▶ [Aim of the task] Return only what lies between the first line of the entries and the line containing "### Profiler output for the unedited kernel", both lines included.

▶ [Stored items]
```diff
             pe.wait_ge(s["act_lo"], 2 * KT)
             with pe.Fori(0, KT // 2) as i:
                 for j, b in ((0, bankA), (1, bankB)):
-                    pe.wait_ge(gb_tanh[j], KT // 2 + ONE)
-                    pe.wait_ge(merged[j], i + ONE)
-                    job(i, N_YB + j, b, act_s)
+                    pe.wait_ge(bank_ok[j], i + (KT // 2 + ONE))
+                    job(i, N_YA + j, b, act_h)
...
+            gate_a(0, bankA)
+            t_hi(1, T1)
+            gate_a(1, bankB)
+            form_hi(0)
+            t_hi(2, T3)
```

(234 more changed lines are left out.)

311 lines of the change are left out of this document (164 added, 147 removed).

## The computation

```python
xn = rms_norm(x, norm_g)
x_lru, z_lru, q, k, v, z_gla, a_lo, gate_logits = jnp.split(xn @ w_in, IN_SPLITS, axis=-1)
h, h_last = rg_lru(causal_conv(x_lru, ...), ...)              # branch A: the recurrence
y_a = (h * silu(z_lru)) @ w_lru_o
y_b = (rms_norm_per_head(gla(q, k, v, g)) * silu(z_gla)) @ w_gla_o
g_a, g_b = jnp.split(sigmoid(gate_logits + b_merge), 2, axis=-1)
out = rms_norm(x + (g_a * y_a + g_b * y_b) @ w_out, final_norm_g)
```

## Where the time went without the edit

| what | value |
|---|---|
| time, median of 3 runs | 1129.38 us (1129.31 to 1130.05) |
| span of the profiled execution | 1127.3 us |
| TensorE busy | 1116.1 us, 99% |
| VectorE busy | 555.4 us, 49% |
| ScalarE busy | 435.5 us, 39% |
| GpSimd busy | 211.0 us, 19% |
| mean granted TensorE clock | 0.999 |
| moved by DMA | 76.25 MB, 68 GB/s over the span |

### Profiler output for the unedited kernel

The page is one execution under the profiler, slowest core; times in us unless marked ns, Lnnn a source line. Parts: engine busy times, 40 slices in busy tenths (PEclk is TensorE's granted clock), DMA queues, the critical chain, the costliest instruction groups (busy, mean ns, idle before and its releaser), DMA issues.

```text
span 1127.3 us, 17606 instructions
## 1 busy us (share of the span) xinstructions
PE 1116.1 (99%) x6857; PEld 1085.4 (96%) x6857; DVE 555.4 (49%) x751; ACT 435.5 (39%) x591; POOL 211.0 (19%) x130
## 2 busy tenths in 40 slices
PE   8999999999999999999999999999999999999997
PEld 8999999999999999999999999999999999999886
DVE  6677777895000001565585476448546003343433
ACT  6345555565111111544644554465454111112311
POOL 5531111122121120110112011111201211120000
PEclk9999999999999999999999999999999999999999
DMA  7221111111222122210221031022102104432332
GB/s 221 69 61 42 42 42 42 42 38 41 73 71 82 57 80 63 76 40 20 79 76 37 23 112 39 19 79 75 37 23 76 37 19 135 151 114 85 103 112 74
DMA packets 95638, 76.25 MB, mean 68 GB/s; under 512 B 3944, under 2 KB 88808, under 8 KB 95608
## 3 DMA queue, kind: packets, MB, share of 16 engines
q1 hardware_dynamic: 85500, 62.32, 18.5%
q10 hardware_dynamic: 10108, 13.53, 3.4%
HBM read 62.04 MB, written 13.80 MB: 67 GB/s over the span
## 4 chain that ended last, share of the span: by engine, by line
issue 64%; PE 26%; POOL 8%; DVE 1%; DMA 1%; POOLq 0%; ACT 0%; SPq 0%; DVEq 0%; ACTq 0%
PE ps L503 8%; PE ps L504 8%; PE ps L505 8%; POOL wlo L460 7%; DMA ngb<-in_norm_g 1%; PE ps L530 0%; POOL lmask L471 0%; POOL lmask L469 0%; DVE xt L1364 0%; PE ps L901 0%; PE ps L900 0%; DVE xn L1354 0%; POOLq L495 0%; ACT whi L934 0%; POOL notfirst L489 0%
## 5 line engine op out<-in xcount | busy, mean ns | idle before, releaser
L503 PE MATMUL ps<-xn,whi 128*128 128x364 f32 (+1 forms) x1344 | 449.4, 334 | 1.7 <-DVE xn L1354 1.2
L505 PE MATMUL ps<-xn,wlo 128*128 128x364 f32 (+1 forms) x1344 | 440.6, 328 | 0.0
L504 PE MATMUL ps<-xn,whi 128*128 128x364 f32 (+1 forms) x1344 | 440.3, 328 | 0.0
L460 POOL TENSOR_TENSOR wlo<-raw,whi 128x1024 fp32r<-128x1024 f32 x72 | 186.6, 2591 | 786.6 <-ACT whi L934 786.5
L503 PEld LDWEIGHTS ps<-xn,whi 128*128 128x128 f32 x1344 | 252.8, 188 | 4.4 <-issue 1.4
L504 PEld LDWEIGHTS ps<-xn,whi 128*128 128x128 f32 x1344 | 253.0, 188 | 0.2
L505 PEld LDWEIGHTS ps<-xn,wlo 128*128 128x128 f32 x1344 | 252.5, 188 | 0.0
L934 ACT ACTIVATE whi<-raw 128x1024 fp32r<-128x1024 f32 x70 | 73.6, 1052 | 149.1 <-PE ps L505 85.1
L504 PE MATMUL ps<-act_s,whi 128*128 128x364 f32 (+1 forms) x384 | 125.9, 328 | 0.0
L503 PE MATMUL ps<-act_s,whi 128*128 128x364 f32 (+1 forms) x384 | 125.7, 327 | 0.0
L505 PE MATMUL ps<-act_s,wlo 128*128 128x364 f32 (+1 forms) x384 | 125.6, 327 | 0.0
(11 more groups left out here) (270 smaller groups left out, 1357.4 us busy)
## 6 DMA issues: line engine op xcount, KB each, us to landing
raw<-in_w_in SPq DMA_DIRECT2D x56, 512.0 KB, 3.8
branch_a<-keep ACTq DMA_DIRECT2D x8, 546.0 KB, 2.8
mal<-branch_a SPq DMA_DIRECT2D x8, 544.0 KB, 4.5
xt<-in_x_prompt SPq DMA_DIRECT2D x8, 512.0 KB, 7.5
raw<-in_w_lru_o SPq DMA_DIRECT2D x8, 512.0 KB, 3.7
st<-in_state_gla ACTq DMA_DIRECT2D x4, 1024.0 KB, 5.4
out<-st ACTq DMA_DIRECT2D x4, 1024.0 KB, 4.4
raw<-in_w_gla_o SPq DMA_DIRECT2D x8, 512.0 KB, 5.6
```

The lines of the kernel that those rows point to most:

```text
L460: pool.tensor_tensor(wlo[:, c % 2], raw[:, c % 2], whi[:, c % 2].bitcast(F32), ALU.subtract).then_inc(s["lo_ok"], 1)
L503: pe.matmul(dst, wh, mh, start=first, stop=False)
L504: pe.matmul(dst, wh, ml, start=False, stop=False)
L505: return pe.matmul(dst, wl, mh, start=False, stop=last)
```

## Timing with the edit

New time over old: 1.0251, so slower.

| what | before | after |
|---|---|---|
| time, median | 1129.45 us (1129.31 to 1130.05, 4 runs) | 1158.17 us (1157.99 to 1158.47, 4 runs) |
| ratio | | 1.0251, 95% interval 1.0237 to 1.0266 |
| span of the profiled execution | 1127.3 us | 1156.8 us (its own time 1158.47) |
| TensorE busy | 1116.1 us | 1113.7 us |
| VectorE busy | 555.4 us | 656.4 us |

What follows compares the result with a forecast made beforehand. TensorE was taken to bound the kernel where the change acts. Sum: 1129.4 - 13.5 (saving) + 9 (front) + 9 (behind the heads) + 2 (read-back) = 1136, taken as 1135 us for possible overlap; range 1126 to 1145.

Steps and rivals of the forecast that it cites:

▶ [Solved exercise]
```diff
             pe.wait_ge(s["act_lo"], 2 * KT)
             with pe.Fori(0, KT // 2) as i:
                 for j, b in ((0, bankA), (1, bankB)):
-                    pe.wait_ge(gb_tanh[j], KT // 2 + ONE)
-                    pe.wait_ge(merged[j], i + ONE)
-                    job(i, N_YB + j, b, act_s)
+                    pe.wait_ge(bank_ok[j], i + (KT // 2 + ONE))
+                    job(i, N_YA + j, b, act_h)
...
+            gate_a(0, bankA)
+            t_hi(1, T1)
+            gate_a(1, bankB)
+            form_hi(0)
+            t_hi(2, T3)
```

(234 more changed lines are left out.)

311 lines of the change are left out of this document (164 added, 147 removed).

## The computation

```python
xn = rms_norm(x, norm_g)
x_lru, z_lru, q, k, v, z_gla, a_lo, gate_logits = jnp.split(xn @ w_in, IN_SPLITS, axis=-1)
h, h_last = rg_lru(causal_conv(x_lru, ...), ...)              # branch A: the recurrence
y_a = (h * silu(z_lru)) @ w_lru_o
y_b = (rms_norm_per_head(gla(q, k, v, g)) * silu(z_gla)) @ w_gla_o
g_a, g_b = jnp.split(sigmoid(gate_logits + b_merge), 2, axis=-1)
out = rms_norm(x + (g_a * y_a + g_b * y_b) @ w_out, final_norm_g)
```

## Where the time went without the edit

| what | value |
|---|---|
| time, median of 3 runs | 1129.38 us (1129.31 to 1130.05) |
| span of the profiled execution | 1127.3 us |
| TensorE busy | 1116.1 us, 99% |
| VectorE busy | 555.4 us, 49% |
| ScalarE busy | 435.5 us, 39% |
| GpSimd busy | 211.0 us, 19% |
| mean granted TensorE clock | 0.999 |
| moved by DMA | 76.25 MB, 68 GB/s over the span |

### Profiler output for the unedited kernel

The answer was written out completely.